**Activity**
Find every line in the records below that holds the word "version", and copy it out.

# # # # #

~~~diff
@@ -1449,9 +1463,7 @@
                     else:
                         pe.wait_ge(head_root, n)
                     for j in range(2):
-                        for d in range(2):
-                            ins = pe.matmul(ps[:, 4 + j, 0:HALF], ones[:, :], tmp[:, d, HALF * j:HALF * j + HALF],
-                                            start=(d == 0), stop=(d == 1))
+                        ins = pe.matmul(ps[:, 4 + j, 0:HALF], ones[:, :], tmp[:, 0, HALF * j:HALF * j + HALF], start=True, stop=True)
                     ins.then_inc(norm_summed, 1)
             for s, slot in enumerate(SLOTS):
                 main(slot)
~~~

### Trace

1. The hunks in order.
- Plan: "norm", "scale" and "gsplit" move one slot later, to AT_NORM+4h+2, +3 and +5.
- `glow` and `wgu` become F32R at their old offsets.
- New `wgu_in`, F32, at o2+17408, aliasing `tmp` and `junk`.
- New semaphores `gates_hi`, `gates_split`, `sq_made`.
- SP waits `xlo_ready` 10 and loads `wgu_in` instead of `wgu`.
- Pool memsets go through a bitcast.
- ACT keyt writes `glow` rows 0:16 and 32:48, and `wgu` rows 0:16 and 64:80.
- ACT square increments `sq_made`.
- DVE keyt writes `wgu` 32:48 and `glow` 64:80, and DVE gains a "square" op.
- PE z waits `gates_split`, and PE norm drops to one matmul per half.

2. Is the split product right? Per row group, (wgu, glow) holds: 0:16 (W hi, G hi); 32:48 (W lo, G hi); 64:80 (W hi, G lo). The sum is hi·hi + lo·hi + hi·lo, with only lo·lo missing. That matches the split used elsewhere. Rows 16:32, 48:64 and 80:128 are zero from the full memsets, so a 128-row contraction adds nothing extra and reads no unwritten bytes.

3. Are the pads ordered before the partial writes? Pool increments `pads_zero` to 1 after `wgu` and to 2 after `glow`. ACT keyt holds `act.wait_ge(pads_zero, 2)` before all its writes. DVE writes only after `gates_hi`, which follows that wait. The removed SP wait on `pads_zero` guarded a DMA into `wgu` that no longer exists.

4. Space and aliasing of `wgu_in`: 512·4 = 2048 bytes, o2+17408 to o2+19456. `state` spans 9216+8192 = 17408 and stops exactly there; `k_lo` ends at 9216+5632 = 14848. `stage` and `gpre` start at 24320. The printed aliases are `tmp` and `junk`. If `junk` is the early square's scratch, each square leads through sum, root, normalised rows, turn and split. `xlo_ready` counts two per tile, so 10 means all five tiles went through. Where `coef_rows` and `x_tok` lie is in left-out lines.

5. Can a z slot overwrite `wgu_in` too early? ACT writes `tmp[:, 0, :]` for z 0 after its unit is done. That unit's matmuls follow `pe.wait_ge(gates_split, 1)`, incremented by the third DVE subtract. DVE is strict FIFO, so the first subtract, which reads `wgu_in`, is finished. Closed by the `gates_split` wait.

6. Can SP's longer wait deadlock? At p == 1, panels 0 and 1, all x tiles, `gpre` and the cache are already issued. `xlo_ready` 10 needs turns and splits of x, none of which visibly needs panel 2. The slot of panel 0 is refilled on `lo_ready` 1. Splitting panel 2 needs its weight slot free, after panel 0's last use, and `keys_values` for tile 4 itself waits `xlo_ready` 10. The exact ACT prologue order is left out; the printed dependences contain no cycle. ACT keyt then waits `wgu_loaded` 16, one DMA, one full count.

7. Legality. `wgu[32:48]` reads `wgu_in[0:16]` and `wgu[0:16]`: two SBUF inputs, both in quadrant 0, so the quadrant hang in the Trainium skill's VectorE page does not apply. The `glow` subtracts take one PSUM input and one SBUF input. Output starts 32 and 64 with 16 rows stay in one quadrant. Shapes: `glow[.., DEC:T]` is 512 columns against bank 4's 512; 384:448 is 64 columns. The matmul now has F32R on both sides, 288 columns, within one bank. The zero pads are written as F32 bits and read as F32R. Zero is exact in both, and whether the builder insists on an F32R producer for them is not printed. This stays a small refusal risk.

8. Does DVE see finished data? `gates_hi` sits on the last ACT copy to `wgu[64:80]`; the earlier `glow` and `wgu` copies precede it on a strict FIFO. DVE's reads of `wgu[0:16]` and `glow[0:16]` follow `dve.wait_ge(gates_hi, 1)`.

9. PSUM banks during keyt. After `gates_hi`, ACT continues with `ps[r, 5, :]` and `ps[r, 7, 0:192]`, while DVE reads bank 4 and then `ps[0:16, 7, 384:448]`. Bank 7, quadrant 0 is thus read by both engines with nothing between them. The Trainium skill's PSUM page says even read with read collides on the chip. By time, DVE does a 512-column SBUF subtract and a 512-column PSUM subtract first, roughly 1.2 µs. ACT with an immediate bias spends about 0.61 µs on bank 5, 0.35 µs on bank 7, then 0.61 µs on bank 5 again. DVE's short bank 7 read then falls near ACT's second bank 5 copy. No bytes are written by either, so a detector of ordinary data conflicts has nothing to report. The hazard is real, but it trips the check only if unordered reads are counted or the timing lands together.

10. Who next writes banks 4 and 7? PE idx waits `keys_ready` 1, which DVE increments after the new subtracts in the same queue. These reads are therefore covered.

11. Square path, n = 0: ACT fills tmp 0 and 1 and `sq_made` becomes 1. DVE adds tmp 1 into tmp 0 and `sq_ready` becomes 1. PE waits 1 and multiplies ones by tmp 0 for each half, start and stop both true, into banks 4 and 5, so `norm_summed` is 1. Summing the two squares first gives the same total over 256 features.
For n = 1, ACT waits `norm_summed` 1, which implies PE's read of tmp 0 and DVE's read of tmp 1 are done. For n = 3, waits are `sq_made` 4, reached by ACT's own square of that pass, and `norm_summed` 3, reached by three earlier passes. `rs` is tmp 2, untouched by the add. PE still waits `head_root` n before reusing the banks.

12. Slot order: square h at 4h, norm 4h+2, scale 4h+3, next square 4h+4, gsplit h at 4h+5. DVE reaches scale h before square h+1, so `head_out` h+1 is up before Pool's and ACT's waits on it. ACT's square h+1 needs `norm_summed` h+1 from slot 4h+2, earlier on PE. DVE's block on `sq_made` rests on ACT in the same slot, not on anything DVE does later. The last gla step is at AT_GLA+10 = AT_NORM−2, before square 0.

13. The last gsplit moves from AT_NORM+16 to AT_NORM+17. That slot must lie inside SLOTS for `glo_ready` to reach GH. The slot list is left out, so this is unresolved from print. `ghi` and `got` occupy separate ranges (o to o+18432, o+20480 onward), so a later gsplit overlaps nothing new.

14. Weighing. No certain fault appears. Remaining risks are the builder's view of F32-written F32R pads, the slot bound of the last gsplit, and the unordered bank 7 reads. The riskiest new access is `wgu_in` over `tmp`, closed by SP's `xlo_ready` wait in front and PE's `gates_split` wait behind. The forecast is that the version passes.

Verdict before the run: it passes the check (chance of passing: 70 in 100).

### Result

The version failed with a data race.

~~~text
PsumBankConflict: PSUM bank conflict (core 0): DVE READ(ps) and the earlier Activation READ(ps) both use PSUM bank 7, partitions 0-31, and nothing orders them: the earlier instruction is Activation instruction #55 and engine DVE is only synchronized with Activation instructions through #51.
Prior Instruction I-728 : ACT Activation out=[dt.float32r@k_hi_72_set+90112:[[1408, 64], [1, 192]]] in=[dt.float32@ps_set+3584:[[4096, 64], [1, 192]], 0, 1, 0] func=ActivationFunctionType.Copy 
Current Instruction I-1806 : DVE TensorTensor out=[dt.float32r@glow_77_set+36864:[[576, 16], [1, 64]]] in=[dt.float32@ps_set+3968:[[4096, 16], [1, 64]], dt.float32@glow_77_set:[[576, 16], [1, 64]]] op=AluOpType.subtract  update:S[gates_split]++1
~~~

# # # # #

**Your response**
14. Weighing. No certain fault appears. Remaining risks are the builder's view of F32-written F32R pads, the slot bound of the last gsplit, and the unordered bank 7 reads. The riskiest new access is `wgu_in` over `tmp`, closed by SP's `xlo_ready` wait in front and PE's `gates_split` wait behind. The forecast is that the version passes.
The version failed with a data race.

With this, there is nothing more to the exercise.